§ **WORK ORDER**
Word for word, transcribe all the entries shown below.

§ **RECORDS SHOWN**

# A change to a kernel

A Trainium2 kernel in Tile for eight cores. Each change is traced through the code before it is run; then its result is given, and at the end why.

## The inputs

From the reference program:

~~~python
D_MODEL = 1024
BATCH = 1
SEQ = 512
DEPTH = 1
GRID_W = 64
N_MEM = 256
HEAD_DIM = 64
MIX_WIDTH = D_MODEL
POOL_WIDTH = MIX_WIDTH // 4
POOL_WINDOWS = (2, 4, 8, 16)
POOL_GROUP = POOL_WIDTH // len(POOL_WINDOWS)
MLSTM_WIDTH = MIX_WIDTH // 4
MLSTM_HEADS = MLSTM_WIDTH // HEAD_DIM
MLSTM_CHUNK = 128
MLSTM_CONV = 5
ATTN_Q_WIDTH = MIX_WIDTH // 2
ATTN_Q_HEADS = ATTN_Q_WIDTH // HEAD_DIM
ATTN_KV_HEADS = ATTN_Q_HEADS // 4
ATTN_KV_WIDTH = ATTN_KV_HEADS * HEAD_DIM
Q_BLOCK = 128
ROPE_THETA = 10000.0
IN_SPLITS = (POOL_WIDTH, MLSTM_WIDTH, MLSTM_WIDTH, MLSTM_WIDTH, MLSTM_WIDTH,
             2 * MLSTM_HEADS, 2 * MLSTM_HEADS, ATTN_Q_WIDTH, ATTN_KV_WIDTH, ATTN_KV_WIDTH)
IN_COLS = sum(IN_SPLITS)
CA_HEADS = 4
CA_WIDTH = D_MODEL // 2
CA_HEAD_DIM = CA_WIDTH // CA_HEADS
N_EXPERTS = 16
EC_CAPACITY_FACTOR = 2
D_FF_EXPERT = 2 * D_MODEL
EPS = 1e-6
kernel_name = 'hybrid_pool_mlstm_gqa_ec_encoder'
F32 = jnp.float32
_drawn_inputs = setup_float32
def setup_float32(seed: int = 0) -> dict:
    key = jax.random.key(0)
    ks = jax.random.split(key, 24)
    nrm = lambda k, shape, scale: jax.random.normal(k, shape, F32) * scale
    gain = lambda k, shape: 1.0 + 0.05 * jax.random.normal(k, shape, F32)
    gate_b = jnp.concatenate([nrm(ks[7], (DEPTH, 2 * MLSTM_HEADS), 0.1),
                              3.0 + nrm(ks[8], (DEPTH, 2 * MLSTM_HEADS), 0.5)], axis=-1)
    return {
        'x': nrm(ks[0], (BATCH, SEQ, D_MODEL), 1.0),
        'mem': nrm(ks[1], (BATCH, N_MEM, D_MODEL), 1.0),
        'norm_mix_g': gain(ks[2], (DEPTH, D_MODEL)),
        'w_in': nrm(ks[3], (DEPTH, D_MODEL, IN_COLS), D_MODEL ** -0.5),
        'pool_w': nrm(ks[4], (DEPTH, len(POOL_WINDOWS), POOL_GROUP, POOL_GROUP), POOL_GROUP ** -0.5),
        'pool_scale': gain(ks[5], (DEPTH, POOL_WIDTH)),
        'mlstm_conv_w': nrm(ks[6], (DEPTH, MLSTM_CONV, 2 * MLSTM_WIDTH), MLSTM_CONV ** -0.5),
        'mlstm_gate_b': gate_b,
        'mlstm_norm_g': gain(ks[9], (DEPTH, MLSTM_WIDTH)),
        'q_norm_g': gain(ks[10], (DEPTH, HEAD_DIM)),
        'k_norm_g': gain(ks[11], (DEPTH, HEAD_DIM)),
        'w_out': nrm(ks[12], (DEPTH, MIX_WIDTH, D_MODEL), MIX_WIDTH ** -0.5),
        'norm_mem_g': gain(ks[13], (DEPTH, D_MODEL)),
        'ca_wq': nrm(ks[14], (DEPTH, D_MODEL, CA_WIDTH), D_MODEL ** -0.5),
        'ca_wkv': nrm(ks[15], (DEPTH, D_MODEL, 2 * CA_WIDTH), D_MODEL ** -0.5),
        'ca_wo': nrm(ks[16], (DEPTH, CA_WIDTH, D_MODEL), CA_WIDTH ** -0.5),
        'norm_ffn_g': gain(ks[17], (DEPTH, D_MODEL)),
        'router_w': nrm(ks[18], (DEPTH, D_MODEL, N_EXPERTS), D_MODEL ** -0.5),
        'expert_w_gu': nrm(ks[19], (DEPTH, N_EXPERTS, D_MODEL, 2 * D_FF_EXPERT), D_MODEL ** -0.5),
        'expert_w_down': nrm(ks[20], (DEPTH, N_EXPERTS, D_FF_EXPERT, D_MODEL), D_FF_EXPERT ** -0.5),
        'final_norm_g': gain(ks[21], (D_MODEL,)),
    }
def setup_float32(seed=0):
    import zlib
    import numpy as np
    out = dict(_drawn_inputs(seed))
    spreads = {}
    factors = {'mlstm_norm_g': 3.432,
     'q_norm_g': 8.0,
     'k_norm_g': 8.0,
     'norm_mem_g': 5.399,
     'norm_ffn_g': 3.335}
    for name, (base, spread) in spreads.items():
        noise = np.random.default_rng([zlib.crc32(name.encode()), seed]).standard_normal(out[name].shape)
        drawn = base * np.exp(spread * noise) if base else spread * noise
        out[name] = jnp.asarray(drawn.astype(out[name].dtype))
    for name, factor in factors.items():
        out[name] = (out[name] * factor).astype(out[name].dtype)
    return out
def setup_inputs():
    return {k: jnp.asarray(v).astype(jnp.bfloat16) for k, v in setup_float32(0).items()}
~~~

§ **SOLUTION FOR THIS TASK**
# A change to a kernel

A Trainium2 kernel in Tile for eight cores. Each change is traced through the code before it is run; then its result is given, and at the end why.

## The inputs

From the reference program:

~~~python
D_MODEL = 1024
BATCH = 1
SEQ = 512
DEPTH = 1
GRID_W = 64
N_MEM = 256
HEAD_DIM = 64
MIX_WIDTH = D_MODEL
POOL_WIDTH = MIX_WIDTH // 4
POOL_WINDOWS = (2, 4, 8, 16)
POOL_GROUP = POOL_WIDTH // len(POOL_WINDOWS)
MLSTM_WIDTH = MIX_WIDTH // 4
MLSTM_HEADS = MLSTM_WIDTH // HEAD_DIM
MLSTM_CHUNK = 128
MLSTM_CONV = 5
ATTN_Q_WIDTH = MIX_WIDTH // 2
ATTN_Q_HEADS = ATTN_Q_WIDTH // HEAD_DIM
ATTN_KV_HEADS = ATTN_Q_HEADS // 4
ATTN_KV_WIDTH = ATTN_KV_HEADS * HEAD_DIM
Q_BLOCK = 128
ROPE_THETA = 10000.0
IN_SPLITS = (POOL_WIDTH, MLSTM_WIDTH, MLSTM_WIDTH, MLSTM_WIDTH, MLSTM_WIDTH,
             2 * MLSTM_HEADS, 2 * MLSTM_HEADS, ATTN_Q_WIDTH, ATTN_KV_WIDTH, ATTN_KV_WIDTH)
IN_COLS = sum(IN_SPLITS)
CA_HEADS = 4
CA_WIDTH = D_MODEL // 2
CA_HEAD_DIM = CA_WIDTH // CA_HEADS
N_EXPERTS = 16
EC_CAPACITY_FACTOR = 2
D_FF_EXPERT = 2 * D_MODEL
EPS = 1e-6
kernel_name = 'hybrid_pool_mlstm_gqa_ec_encoder'
F32 = jnp.float32
_drawn_inputs = setup_float32
def setup_float32(seed: int = 0) -> dict:
    key = jax.random.key(0)
    ks = jax.random.split(key, 24)
    nrm = lambda k, shape, scale: jax.random.normal(k, shape, F32) * scale
    gain = lambda k, shape: 1.0 + 0.05 * jax.random.normal(k, shape, F32)
    gate_b = jnp.concatenate([nrm(ks[7], (DEPTH, 2 * MLSTM_HEADS), 0.1),
                              3.0 + nrm(ks[8], (DEPTH, 2 * MLSTM_HEADS), 0.5)], axis=-1)
    return {
        'x': nrm(ks[0], (BATCH, SEQ, D_MODEL), 1.0),
        'mem': nrm(ks[1], (BATCH, N_MEM, D_MODEL), 1.0),
        'norm_mix_g': gain(ks[2], (DEPTH, D_MODEL)),
        'w_in': nrm(ks[3], (DEPTH, D_MODEL, IN_COLS), D_MODEL ** -0.5),
        'pool_w': nrm(ks[4], (DEPTH, len(POOL_WINDOWS), POOL_GROUP, POOL_GROUP), POOL_GROUP ** -0.5),
        'pool_scale': gain(ks[5], (DEPTH, POOL_WIDTH)),
        'mlstm_conv_w': nrm(ks[6], (DEPTH, MLSTM_CONV, 2 * MLSTM_WIDTH), MLSTM_CONV ** -0.5),
        'mlstm_gate_b': gate_b,
        'mlstm_norm_g': gain(ks[9], (DEPTH, MLSTM_WIDTH)),
        'q_norm_g': gain(ks[10], (DEPTH, HEAD_DIM)),
        'k_norm_g': gain(ks[11], (DEPTH, HEAD_DIM)),
        'w_out': nrm(ks[12], (DEPTH, MIX_WIDTH, D_MODEL), MIX_WIDTH ** -0.5),
        'norm_mem_g': gain(ks[13], (DEPTH, D_MODEL)),
        'ca_wq': nrm(ks[14], (DEPTH, D_MODEL, CA_WIDTH), D_MODEL ** -0.5),
        'ca_wkv': nrm(ks[15], (DEPTH, D_MODEL, 2 * CA_WIDTH), D_MODEL ** -0.5),
        'ca_wo': nrm(ks[16], (DEPTH, CA_WIDTH, D_MODEL), CA_WIDTH ** -0.5),
        'norm_ffn_g': gain(ks[17], (DEPTH, D_MODEL)),
        'router_w': nrm(ks[18], (DEPTH, D_MODEL, N_EXPERTS), D_MODEL ** -0.5),
        'expert_w_gu': nrm(ks[19], (DEPTH, N_EXPERTS, D_MODEL, 2 * D_FF_EXPERT), D_MODEL ** -0.5),
        'expert_w_down': nrm(ks[20], (DEPTH, N_EXPERTS, D_FF_EXPERT, D_MODEL), D_FF_EXPERT ** -0.5),
        'final_norm_g': gain(ks[21], (D_MODEL,)),
    }
def setup_float32(seed=0):
    import zlib
    import numpy as np
    out = dict(_drawn_inputs(seed))
    spreads = {}
    factors = {'mlstm_norm_g': 3.432,
     'q_norm_g': 8.0,
     'k_norm_g': 8.0,
     'norm_mem_g': 5.399,
     'norm_ffn_g': 3.335}
    for name, (base, spread) in spreads.items():
        noise = np.random.default_rng([zlib.crc32(name.encode()), seed]).standard_normal(out[name].shape)
        drawn = base * np.exp(spread * noise) if base else spread * noise
        out[name] = jnp.asarray(drawn.astype(out[name].dtype))
    for name, factor in factors.items():
        out[name] = (out[name] * factor).astype(out[name].dtype)
    return out
def setup_inputs():
    return {k: jnp.asarray(v).astype(jnp.bfloat16) for k, v in setup_float32(0).items()}
~~~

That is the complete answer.